* _TASK BRIEF_
Only the lines from the beginning of the data below through the line containing "2. Scheduler. With" belong in the response, each copied exactly.

* _ENTRIES SUPPLIED_
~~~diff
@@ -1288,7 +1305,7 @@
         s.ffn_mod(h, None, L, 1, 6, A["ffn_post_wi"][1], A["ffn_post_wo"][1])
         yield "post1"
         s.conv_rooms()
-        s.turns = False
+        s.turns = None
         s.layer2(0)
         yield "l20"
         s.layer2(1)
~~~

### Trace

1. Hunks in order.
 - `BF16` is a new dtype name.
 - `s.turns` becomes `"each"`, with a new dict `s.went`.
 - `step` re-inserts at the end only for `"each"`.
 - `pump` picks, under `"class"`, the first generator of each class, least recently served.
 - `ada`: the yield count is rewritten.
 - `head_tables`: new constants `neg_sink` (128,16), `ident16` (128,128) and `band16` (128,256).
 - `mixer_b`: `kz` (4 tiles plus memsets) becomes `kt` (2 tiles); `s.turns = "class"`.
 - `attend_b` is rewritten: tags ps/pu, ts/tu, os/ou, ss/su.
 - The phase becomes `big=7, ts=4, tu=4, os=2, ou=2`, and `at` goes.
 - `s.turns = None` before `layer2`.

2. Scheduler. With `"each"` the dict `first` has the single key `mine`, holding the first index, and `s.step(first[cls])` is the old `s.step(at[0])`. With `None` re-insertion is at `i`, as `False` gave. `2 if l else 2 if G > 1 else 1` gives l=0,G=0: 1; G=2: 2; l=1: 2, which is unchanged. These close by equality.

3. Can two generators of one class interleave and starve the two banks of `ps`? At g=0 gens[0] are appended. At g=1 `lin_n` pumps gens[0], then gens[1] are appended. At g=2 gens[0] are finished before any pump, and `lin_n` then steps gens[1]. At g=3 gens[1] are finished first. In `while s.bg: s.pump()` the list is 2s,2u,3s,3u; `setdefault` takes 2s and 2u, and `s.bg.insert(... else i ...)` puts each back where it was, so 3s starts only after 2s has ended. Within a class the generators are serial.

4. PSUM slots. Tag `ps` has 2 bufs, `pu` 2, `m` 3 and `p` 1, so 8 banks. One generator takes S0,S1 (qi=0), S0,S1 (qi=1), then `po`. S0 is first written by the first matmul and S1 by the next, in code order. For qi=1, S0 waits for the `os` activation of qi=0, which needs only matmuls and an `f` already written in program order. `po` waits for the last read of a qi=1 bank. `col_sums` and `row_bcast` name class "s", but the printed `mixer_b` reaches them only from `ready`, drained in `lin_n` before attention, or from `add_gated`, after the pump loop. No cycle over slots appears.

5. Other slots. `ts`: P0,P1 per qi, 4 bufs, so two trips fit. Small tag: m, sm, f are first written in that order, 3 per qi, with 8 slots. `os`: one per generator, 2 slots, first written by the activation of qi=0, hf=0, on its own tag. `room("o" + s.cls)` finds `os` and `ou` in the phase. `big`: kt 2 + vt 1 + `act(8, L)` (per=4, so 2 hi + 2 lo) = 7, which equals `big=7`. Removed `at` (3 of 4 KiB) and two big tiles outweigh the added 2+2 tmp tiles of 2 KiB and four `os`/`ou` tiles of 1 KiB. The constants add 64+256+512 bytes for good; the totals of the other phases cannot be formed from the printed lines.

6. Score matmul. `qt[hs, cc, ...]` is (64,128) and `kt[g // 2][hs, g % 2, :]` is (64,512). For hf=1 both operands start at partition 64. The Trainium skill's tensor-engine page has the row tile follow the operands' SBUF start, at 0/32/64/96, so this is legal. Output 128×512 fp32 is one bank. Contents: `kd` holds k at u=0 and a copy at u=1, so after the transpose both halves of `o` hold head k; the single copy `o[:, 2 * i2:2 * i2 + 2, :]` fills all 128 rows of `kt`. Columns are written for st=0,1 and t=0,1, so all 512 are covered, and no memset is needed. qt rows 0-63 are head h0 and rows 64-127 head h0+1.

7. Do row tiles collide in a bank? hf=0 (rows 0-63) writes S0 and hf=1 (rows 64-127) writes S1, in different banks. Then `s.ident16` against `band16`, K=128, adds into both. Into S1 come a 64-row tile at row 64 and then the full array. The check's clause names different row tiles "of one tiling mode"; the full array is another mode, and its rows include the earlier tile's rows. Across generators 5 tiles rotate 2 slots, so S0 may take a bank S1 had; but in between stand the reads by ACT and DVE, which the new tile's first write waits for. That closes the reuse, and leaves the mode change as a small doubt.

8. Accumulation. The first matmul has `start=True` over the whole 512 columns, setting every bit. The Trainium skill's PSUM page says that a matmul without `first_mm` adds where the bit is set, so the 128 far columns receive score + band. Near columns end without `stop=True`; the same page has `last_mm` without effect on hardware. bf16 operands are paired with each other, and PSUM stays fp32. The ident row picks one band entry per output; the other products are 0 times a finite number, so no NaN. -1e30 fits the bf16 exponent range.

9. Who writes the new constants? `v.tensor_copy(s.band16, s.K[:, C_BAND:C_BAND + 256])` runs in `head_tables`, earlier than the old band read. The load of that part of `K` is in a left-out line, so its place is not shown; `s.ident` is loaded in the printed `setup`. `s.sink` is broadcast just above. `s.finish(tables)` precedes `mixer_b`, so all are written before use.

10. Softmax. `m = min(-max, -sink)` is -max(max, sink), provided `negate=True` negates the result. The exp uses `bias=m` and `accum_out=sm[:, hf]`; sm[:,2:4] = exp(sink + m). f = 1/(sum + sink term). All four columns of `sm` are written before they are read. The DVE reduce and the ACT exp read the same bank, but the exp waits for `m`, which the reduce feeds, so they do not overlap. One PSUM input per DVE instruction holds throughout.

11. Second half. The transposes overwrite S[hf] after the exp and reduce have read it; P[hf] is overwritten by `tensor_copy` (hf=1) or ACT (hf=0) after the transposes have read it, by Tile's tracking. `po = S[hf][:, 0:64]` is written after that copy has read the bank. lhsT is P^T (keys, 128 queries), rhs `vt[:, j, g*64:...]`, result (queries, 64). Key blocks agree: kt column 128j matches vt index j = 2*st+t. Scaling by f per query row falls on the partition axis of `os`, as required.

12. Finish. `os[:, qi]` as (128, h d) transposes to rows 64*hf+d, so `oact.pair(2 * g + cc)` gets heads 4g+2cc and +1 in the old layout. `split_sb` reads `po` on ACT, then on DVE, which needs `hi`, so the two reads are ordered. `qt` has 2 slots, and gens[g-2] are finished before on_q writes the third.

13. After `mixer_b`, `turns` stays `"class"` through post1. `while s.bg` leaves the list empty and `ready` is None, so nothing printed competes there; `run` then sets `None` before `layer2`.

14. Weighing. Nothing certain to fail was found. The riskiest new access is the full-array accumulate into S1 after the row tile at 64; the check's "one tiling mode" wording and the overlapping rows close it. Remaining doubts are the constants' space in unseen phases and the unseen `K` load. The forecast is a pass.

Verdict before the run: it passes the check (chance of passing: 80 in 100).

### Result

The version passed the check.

* _RESPONSE TO THIS TASK_
~~~diff
@@ -1288,7 +1305,7 @@
         s.ffn_mod(h, None, L, 1, 6, A["ffn_post_wi"][1], A["ffn_post_wo"][1])
         yield "post1"
         s.conv_rooms()
-        s.turns = False
+        s.turns = None
         s.layer2(0)
         yield "l20"
         s.layer2(1)
~~~

### Trace

1. Hunks in order.
 - `BF16` is a new dtype name.
 - `s.turns` becomes `"each"`, with a new dict `s.went`.
 - `step` re-inserts at the end only for `"each"`.
 - `pump` picks, under `"class"`, the first generator of each class, least recently served.
 - `ada`: the yield count is rewritten.
 - `head_tables`: new constants `neg_sink` (128,16), `ident16` (128,128) and `band16` (128,256).
 - `mixer_b`: `kz` (4 tiles plus memsets) becomes `kt` (2 tiles); `s.turns = "class"`.
 - `attend_b` is rewritten: tags ps/pu, ts/tu, os/ou, ss/su.
 - The phase becomes `big=7, ts=4, tu=4, os=2, ou=2`, and `at` goes.
 - `s.turns = None` before `layer2`.

2. Scheduler. With `"each"` the dict `first` has the single key `mine`, holding the first index, and `s.step(first[cls])` is the old `s.step(at[0])`. With `None` re-insertion is at `i`, as `False` gave. `2 if l else 2 if G > 1 else 1` gives l=0,G=0: 1; G=2: 2; l=1: 2, which is unchanged. These close by equality.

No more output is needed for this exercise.